■ **Aim of the task**:
Only the number is wanted: how many lines of the data contain "noise"?
◇ ◇ ◇ ◇ ◇
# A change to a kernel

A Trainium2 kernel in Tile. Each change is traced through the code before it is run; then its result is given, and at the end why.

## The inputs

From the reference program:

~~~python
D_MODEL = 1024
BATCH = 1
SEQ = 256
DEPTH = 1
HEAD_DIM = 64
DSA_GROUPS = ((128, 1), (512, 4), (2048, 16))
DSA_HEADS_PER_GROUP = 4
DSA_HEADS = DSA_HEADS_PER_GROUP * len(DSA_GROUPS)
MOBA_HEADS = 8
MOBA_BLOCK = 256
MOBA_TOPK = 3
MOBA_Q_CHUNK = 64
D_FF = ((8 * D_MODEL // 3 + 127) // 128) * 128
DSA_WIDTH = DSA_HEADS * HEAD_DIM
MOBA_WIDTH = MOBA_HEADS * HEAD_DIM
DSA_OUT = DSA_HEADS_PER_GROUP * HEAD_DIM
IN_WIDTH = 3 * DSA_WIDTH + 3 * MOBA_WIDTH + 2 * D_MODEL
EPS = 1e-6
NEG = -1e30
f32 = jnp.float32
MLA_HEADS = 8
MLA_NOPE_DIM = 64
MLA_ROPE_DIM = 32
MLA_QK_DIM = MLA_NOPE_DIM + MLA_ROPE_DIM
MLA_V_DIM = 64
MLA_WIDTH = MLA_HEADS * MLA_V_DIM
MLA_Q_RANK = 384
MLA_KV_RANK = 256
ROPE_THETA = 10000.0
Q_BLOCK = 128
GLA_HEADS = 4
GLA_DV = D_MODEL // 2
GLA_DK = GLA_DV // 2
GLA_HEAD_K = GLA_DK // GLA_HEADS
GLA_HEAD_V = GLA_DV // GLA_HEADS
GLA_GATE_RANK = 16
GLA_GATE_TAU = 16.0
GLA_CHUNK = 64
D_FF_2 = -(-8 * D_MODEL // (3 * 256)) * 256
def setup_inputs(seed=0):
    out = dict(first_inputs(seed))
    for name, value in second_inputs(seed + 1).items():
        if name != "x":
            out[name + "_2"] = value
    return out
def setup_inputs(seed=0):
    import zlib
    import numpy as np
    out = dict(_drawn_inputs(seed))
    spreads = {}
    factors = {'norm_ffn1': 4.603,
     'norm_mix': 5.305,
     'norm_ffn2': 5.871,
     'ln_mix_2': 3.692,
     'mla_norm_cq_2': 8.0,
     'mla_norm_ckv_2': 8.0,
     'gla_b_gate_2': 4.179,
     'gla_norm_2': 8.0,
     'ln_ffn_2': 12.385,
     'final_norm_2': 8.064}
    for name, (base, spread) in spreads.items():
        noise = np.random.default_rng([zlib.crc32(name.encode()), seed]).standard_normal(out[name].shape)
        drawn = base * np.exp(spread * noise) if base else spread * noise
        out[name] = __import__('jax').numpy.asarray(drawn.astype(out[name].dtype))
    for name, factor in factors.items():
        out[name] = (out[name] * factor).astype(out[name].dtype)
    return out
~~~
◇ ◇ ◇ ◇ ◇
■ **Task result**:
2